Task prompt
Look below for the line containing "convolve(g, 2)" and the line containing "The change puts"; repeat exactly those two lines and all lines between them, and nothing else.

######

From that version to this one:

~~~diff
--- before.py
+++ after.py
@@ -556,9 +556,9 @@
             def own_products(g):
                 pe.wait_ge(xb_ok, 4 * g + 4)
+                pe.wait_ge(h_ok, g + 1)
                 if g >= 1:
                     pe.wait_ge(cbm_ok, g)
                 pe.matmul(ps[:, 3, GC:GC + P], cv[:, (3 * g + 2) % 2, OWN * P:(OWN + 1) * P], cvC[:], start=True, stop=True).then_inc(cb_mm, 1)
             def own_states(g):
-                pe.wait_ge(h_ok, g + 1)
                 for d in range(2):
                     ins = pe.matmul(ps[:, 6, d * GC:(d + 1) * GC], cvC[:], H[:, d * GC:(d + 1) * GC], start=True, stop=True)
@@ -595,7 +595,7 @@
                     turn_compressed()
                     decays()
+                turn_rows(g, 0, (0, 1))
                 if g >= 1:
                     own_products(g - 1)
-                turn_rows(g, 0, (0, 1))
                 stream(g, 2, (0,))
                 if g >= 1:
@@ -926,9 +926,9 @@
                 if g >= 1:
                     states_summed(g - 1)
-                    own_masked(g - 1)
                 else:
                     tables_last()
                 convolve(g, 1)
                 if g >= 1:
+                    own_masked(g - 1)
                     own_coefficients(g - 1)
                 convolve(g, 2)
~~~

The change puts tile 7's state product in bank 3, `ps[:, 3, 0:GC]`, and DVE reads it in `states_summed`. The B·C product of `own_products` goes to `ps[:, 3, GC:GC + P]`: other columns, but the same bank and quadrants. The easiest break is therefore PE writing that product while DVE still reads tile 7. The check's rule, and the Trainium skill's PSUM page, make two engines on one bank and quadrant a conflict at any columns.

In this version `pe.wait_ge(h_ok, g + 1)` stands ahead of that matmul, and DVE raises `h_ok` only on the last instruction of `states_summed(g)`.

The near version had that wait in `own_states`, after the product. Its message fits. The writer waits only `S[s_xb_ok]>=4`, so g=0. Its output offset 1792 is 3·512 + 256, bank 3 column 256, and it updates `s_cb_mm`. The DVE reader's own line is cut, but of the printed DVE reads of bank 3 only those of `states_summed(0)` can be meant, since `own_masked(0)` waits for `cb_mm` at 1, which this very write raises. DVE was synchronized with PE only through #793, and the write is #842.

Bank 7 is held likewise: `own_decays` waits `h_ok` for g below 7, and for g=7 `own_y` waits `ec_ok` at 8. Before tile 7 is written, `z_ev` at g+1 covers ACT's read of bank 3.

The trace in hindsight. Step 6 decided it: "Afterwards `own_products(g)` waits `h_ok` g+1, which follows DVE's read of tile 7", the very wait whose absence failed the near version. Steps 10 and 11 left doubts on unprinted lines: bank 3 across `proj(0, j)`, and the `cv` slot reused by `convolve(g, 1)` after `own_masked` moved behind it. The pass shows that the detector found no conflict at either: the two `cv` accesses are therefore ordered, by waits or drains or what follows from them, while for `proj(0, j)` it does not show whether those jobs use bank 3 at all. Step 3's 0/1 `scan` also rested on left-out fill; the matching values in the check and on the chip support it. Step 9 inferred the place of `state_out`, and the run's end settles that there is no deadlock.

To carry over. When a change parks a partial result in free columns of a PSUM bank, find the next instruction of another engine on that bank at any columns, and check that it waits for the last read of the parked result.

######

Problem solution
                 convolve(g, 2)
~~~

The change puts tile 7's state product in bank 3, `ps[:, 3, 0:GC]`, and DVE reads it in `states_summed`. The B·C product of `own_products` goes to `ps[:, 3, GC:GC + P]`: other columns, but the same bank and quadrants. The easiest break is therefore PE writing that product while DVE still reads tile 7. The check's rule, and the Trainium skill's PSUM page, make two engines on one bank and quadrant a conflict at any columns.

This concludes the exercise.